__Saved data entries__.

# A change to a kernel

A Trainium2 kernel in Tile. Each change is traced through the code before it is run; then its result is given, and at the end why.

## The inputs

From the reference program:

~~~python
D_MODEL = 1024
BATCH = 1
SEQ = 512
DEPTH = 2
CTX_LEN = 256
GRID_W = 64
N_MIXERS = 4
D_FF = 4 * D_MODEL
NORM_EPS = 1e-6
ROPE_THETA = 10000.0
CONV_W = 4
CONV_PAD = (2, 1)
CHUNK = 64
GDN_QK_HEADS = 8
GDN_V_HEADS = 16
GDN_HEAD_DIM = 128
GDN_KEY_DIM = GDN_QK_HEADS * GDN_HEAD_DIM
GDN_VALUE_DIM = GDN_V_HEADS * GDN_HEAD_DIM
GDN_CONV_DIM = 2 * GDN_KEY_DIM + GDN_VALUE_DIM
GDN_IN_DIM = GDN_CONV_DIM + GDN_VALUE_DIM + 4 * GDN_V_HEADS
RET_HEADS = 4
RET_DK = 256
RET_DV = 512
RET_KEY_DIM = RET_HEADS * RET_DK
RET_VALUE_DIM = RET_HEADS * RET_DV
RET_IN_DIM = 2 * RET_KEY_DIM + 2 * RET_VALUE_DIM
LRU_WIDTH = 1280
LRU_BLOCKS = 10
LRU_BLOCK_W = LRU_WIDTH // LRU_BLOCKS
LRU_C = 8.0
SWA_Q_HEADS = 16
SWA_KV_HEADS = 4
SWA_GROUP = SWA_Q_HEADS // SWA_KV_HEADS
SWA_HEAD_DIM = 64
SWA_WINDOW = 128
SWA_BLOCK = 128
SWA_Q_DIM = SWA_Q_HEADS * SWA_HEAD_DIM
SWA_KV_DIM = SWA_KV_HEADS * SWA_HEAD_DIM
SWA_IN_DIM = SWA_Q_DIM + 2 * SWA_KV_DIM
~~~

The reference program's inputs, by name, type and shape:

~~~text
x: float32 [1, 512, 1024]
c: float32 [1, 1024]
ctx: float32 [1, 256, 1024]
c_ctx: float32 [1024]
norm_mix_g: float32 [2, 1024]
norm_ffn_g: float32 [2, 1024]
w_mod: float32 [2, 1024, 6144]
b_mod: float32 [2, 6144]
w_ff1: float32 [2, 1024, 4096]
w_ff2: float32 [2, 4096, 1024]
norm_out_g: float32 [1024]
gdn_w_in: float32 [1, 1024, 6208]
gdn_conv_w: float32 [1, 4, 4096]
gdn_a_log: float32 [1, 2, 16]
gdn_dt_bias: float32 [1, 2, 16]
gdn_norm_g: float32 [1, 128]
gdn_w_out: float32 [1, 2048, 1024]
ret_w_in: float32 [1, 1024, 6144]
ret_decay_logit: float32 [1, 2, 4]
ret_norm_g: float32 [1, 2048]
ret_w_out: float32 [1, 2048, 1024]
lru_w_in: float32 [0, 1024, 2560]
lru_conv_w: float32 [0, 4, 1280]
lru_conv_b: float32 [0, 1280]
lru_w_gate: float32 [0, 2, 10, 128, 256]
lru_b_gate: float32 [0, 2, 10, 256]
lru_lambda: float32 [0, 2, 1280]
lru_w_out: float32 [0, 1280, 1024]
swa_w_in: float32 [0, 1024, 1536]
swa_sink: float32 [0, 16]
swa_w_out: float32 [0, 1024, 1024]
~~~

---

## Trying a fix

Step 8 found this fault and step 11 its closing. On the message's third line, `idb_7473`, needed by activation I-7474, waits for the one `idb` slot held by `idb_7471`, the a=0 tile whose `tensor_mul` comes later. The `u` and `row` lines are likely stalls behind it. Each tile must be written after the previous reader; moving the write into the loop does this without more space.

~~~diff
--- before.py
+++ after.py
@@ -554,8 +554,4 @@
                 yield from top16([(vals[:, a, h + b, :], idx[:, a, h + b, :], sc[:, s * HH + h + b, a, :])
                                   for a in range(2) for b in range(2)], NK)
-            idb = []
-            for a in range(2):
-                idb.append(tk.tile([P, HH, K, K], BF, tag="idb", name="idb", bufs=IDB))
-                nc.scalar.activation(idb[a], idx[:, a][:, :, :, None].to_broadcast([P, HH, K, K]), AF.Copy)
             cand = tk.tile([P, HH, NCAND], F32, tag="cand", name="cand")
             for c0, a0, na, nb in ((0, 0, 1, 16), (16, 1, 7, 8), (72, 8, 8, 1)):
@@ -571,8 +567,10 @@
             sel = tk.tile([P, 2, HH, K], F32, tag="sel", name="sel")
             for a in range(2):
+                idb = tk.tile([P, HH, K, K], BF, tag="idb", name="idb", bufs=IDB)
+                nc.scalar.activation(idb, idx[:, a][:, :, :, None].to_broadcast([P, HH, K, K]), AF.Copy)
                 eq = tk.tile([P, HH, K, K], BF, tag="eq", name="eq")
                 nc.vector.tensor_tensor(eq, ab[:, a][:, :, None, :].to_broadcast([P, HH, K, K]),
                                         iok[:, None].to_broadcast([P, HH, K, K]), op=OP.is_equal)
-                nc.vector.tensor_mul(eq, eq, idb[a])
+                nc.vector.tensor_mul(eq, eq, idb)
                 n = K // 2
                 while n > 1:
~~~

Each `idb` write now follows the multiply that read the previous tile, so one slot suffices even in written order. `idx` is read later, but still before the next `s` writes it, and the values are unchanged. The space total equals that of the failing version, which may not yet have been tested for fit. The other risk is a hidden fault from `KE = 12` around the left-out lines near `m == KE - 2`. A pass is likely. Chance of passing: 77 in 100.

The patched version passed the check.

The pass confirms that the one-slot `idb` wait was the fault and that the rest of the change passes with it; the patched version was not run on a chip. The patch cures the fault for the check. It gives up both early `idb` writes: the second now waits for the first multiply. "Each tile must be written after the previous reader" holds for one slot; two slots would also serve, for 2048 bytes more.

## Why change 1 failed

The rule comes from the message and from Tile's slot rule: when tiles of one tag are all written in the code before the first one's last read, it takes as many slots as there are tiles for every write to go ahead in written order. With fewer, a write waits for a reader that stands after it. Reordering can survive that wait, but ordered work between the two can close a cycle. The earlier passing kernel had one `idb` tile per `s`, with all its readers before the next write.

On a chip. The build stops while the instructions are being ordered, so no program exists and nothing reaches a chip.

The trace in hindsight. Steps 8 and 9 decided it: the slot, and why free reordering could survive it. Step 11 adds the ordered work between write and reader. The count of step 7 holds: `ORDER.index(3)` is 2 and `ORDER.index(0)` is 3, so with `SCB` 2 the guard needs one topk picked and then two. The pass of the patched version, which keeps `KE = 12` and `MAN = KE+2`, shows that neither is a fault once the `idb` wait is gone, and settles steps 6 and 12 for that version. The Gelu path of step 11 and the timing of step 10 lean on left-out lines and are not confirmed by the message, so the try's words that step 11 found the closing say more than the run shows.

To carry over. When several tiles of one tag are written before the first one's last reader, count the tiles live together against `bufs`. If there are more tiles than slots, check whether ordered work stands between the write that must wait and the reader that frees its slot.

---

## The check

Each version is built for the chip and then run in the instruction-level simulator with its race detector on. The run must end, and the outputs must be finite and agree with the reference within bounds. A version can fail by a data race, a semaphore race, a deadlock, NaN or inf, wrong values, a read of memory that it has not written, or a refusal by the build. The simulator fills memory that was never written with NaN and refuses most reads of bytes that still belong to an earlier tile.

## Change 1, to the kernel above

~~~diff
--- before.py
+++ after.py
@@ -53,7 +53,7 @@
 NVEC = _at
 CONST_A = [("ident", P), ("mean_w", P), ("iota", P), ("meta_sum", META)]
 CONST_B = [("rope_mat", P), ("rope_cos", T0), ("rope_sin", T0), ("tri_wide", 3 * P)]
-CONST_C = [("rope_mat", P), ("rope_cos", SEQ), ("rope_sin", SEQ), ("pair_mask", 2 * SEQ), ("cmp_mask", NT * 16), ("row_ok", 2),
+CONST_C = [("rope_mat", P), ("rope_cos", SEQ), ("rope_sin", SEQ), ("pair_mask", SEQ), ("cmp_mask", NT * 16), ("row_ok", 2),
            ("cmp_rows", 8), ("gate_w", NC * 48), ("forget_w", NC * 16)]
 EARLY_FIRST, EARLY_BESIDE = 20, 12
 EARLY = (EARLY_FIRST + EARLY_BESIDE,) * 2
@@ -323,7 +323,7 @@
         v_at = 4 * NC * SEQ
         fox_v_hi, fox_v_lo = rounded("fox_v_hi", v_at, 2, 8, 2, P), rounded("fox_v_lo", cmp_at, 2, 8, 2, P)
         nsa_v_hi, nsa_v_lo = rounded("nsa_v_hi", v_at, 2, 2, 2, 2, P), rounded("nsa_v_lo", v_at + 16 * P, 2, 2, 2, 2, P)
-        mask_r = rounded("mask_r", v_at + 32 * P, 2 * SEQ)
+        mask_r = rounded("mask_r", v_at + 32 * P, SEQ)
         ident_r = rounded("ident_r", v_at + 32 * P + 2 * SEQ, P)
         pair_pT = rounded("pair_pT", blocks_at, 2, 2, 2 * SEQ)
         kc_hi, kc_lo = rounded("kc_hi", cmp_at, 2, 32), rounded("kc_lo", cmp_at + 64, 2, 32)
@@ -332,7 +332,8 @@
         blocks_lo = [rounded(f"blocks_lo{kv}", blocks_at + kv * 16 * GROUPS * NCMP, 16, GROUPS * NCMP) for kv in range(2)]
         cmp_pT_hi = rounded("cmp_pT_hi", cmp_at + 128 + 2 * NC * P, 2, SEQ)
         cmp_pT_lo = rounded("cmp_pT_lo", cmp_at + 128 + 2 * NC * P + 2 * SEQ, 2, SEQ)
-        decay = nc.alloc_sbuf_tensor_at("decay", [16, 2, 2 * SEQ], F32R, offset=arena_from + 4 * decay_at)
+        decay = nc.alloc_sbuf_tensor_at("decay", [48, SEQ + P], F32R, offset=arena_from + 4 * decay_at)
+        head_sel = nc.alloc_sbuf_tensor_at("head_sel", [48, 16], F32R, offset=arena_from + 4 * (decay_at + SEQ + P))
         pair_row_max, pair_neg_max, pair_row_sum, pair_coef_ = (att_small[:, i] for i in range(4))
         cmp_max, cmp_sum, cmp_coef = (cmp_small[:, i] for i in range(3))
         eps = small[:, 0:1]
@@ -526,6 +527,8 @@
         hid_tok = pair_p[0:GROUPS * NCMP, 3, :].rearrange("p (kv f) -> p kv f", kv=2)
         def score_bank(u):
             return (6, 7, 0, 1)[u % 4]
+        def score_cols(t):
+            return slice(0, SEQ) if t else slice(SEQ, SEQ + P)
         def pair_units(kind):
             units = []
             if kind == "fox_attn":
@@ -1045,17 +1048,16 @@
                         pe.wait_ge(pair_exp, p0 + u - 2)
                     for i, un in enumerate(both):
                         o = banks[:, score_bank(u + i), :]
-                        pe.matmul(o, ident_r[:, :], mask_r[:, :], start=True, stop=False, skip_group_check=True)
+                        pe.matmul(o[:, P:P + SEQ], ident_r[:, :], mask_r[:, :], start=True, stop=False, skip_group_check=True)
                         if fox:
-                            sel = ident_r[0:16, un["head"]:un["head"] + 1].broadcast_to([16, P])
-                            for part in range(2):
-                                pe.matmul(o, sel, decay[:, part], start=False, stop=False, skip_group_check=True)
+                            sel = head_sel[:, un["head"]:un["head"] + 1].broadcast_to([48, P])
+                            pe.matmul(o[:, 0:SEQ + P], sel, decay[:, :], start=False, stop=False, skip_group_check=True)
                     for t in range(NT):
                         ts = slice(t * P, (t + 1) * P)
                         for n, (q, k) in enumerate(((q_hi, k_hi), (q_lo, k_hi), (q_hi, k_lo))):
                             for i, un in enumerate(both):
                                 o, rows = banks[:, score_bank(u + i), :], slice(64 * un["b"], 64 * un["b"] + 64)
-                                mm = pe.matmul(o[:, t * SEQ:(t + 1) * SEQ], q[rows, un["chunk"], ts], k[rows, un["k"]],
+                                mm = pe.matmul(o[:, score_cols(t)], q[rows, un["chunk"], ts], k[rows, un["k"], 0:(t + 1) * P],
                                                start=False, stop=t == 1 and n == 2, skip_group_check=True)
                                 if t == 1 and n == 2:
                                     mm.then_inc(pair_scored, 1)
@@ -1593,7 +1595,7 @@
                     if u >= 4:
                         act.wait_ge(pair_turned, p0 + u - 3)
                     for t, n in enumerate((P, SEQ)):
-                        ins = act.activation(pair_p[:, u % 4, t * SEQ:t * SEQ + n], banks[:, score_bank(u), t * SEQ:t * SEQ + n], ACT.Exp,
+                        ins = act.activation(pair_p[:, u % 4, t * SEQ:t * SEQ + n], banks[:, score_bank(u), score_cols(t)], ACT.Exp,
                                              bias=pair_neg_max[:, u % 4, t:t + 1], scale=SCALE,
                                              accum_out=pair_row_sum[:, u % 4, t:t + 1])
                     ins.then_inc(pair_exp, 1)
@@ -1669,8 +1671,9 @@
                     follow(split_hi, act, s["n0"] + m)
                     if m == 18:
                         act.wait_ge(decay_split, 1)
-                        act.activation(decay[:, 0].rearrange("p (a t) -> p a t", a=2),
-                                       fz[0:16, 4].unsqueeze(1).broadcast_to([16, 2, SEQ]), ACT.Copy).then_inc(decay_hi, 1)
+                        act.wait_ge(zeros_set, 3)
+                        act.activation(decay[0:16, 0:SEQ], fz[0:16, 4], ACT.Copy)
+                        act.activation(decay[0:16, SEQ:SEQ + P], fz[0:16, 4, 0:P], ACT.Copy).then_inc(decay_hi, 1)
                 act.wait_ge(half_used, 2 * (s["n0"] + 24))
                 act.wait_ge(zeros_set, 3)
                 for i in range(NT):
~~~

__WHAT THE EXERCISE ASKS__. Each line above that includes "than" should be shown.

__FINISHED EXERCISE__.
The trace in hindsight. Steps 8 and 9 decided it: the slot, and why free reordering could survive it. Step 11 adds the ordered work between write and reader. The count of step 7 holds: `ORDER.index(3)` is 2 and `ORDER.index(0)` is 3, so with `SCB` 2 the guard needs one topk picked and then two. The pass of the patched version, which keeps `KE = 12` and `MAN = KE+2`, shows that neither is a fault once the `idb` wait is gone, and settles steps 6 and 12 for that version. The Gelu path of step 11 and the timing of step 10 lean on left-out lines and are not confirmed by the message, so the try's words that step 11 found the closing say more than the run shows.
To carry over. When several tiles of one tag are written before the first one's last reader, count the tiles live together against `bufs`. If there are more tiles than slots, check whether ordered work stands between the write that must wait and the reader that frees its slot.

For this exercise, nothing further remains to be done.